** MATERIAL FOR THIS TASK **
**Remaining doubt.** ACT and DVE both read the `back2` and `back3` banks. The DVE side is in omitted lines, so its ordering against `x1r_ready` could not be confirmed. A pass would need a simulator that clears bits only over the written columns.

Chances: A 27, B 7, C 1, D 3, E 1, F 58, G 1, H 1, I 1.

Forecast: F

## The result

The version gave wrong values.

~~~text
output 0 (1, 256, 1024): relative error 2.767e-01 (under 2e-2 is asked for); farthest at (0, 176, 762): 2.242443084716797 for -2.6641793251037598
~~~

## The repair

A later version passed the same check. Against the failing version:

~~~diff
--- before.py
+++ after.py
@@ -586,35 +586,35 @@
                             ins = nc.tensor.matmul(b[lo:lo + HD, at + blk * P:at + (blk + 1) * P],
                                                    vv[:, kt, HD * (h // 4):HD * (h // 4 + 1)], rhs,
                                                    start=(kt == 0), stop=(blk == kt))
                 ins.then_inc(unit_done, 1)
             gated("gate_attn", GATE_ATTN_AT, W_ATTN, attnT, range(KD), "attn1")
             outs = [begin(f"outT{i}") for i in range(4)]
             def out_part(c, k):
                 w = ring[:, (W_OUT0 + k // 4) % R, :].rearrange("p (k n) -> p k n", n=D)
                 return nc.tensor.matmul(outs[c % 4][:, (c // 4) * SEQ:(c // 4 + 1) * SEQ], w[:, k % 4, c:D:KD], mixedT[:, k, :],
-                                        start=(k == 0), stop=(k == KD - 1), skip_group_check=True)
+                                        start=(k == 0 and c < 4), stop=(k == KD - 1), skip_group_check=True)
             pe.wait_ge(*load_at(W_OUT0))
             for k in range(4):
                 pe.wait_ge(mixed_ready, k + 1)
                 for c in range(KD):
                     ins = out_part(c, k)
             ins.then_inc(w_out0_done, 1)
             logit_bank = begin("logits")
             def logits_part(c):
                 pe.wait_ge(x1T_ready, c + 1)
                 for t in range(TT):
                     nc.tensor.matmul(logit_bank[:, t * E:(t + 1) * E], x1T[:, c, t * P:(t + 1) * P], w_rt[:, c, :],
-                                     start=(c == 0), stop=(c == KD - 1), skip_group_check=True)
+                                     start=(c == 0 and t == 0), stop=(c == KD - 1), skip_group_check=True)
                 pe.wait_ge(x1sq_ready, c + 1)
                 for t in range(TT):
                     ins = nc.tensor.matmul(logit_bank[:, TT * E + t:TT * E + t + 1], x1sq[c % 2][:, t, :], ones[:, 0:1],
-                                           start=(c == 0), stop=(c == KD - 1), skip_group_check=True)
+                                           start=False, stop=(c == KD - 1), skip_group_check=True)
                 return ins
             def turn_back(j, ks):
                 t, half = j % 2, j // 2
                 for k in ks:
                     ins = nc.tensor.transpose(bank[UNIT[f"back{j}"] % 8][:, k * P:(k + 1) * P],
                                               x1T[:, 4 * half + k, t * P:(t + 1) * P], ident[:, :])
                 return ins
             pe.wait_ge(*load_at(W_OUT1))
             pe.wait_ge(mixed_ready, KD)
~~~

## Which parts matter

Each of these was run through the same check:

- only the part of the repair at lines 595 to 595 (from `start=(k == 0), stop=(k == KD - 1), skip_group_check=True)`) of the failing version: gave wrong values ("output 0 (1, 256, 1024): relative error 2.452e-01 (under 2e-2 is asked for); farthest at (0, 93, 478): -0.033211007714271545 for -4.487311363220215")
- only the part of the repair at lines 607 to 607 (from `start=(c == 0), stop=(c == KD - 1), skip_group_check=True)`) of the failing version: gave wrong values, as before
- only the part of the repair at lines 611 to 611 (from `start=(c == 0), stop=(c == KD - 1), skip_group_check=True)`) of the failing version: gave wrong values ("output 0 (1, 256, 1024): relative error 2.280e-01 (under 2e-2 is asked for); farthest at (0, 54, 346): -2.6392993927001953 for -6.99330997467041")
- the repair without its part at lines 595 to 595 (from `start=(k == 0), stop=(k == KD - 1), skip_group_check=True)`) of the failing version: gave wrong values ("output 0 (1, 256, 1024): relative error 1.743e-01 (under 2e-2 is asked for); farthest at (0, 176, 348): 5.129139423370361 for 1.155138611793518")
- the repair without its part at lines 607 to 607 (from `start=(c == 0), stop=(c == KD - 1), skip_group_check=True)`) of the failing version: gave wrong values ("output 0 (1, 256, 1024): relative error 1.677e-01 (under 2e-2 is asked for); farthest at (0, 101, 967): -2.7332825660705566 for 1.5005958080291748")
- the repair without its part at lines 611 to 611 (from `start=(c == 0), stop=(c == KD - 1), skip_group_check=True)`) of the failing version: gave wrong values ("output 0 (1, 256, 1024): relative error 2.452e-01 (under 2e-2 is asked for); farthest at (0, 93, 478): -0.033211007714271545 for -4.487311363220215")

** TASK ITEM **
Taking the listing above as the source, transcribe only the lines starting at the line with "start=(kt == 0), stop=(blk" and going through the line with "nc.tensor.matmul(logit_bank[:, t *", unaltered and with both ends included.

** ANSWER **
                                                    start=(kt == 0), stop=(blk == kt))
                 ins.then_inc(unit_done, 1)
             gated("gate_attn", GATE_ATTN_AT, W_ATTN, attnT, range(KD), "attn1")
             outs = [begin(f"outT{i}") for i in range(4)]
             def out_part(c, k):
                 w = ring[:, (W_OUT0 + k // 4) % R, :].rearrange("p (k n) -> p k n", n=D)
                 return nc.tensor.matmul(outs[c % 4][:, (c // 4) * SEQ:(c // 4 + 1) * SEQ], w[:, k % 4, c:D:KD], mixedT[:, k, :],
-                                        start=(k == 0), stop=(k == KD - 1), skip_group_check=True)
+                                        start=(k == 0 and c < 4), stop=(k == KD - 1), skip_group_check=True)
             pe.wait_ge(*load_at(W_OUT0))
             for k in range(4):
                 pe.wait_ge(mixed_ready, k + 1)
                 for c in range(KD):
                     ins = out_part(c, k)
             ins.then_inc(w_out0_done, 1)
             logit_bank = begin("logits")
             def logits_part(c):
                 pe.wait_ge(x1T_ready, c + 1)
                 for t in range(TT):
                     nc.tensor.matmul(logit_bank[:, t * E:(t + 1) * E], x1T[:, c, t * P:(t + 1) * P], w_rt[:, c, :],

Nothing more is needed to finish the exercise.